▶ _ASSIGNMENT_
The entries follow. Copy every line in which "items" appears.

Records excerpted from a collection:

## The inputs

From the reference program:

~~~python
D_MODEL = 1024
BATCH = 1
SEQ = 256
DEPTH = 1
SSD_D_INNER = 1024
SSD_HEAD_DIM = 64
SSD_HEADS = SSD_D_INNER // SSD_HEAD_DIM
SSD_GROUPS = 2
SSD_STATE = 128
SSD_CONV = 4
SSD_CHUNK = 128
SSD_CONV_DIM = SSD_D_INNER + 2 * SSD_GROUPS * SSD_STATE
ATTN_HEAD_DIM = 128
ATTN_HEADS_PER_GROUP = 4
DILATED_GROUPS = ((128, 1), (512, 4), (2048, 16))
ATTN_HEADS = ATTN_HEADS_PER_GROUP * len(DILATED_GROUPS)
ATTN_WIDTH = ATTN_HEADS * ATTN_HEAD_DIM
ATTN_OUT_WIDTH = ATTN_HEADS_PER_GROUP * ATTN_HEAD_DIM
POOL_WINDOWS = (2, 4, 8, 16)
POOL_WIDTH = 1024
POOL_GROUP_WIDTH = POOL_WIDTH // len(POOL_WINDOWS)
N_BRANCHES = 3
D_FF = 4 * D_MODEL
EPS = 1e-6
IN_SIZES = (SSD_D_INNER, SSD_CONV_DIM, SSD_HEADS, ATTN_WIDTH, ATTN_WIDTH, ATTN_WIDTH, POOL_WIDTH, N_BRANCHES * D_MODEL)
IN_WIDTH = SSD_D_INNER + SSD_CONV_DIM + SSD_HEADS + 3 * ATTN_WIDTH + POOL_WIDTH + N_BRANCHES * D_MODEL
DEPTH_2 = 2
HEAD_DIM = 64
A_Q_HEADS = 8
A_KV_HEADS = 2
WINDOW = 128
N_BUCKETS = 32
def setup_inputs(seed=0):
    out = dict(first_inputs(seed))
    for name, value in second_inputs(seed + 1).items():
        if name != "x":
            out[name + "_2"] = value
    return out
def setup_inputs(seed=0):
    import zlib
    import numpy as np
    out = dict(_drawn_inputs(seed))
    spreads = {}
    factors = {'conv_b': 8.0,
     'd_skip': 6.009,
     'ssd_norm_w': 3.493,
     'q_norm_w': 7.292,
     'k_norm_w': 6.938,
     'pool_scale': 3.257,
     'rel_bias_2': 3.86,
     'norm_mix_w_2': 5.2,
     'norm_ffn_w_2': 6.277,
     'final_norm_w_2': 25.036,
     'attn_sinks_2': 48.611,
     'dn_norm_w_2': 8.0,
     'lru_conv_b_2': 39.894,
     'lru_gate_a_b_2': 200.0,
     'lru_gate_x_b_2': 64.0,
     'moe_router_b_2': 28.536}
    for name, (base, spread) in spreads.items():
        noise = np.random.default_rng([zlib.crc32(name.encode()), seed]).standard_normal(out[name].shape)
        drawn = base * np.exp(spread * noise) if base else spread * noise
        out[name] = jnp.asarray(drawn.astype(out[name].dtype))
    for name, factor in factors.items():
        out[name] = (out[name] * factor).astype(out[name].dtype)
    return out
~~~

▶ _SOLUTION FOR THIS TASK_
    for name, value in second_inputs(seed + 1).items():
    for name, (base, spread) in spreads.items():
    for name, factor in factors.items():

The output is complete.